Task statement: Exactly reproduce each entry, leaving out nothing.

Collected data:
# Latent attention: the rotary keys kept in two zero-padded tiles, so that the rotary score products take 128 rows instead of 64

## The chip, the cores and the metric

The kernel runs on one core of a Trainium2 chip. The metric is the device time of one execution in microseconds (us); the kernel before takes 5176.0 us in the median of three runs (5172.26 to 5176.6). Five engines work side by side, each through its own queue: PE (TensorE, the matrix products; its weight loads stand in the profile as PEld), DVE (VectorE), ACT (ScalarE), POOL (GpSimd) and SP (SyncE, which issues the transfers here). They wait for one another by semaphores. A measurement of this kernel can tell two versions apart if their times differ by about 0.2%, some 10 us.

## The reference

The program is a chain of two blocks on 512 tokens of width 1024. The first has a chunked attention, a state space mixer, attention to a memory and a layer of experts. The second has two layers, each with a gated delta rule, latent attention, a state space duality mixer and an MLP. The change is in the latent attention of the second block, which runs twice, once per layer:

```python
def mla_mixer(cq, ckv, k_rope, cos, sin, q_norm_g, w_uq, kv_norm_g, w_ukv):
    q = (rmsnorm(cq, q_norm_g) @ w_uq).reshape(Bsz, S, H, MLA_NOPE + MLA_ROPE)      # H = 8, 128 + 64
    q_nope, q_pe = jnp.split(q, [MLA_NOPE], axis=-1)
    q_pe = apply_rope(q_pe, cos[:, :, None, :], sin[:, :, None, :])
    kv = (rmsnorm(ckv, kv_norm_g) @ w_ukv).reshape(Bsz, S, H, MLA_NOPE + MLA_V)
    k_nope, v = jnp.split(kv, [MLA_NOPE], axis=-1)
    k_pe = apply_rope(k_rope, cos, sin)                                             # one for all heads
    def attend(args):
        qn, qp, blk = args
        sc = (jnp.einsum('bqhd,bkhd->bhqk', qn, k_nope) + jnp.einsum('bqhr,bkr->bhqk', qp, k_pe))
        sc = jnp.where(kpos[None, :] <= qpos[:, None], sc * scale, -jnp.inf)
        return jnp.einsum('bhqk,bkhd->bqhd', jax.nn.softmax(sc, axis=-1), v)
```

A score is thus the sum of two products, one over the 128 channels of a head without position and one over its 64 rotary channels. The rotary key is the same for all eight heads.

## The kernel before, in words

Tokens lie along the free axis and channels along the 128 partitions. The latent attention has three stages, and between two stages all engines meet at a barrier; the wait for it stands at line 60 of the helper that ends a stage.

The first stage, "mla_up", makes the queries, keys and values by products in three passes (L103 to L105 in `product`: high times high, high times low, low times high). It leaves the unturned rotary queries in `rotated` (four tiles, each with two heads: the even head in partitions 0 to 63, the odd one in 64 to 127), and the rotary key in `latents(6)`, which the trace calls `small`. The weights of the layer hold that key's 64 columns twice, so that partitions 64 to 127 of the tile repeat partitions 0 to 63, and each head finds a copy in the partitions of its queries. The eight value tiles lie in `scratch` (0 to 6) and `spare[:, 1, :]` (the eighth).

Problem solution:
# Latent attention: the rotary keys kept in two zero-padded tiles, so that the rotary score products take 128 rows instead of 64

## The chip, the cores and the metric

The kernel runs on one core of a Trainium2 chip. The metric is the device time of one execution in microseconds (us); the kernel before takes 5176.0 us in the median of three runs (5172.26 to 5176.6). Five engines work side by side, each through its own queue: PE (TensorE, the matrix products; its weight loads stand in the profile as PEld), DVE (VectorE), ACT (ScalarE), POOL (GpSimd) and SP (SyncE, which issues the transfers here). They wait for one another by semaphores. A measurement of this kernel can tell two versions apart if their times differ by about 0.2%, some 10 us.

## The reference

The program is a chain of two blocks on 512 tokens of width 1024. The first has a chunked attention, a state space mixer, attention to a memory and a layer of experts. The second has two layers, each with a gated delta rule, latent attention, a state space duality mixer and an MLP. The change is in the latent attention of the second block, which runs twice, once per layer:

```python
def mla_mixer(cq, ckv, k_rope, cos, sin, q_norm_g, w_uq, kv_norm_g, w_ukv):
    q = (rmsnorm(cq, q_norm_g) @ w_uq).reshape(Bsz, S, H, MLA_NOPE + MLA_ROPE)      # H = 8, 128 + 64
    q_nope, q_pe = jnp.split(q, [MLA_NOPE], axis=-1)
    q_pe = apply_rope(q_pe, cos[:, :, None, :], sin[:, :, None, :])
    kv = (rmsnorm(ckv, kv_norm_g) @ w_ukv).reshape(Bsz, S, H, MLA_NOPE + MLA_V)
    k_nope, v = jnp.split(kv, [MLA_NOPE], axis=-1)
    k_pe = apply_rope(k_rope, cos, sin)                                             # one for all heads
    def attend(args):
        qn, qp, blk = args
        sc = (jnp.einsum('bqhd,bkhd->bhqk', qn, k_nope) + jnp.einsum('bqhr,bkr->bhqk', qp, k_pe))
        sc = jnp.where(kpos[None, :] <= qpos[:, None], sc * scale, -jnp.inf)
        return jnp.einsum('bhqk,bkhd->bqhd', jax.nn.softmax(sc, axis=-1), v)
```

A score is thus the sum of two products, one over the 128 channels of a head without position and one over its 64 rotary channels. The rotary key is the same for all eight heads.

## The kernel before, in words

Tokens lie along the free axis and channels along the 128 partitions. The latent attention has three stages, and between two stages all engines meet at a barrier; the wait for it stands at line 60 of the helper that ends a stage.

The first stage, "mla_up", makes the queries, keys and values by products in three passes (L103 to L105 in `product`: high times high, high times low, low times high). It leaves the unturned rotary queries in `rotated` (four tiles, each with two heads: the even head in partitions 0 to 63, the odd one in 64 to 127), and the rotary key in `latents(6)`, which the trace calls `small`. The weights of the layer hold that key's 64 columns twice, so that partitions 64 to 127 of the tile repeat partitions 0 to 63, and each head finds a copy in the partitions of its queries. The eight value tiles lie in `scratch` (0 to 6) and `spare[:, 1, :]` (the eighth).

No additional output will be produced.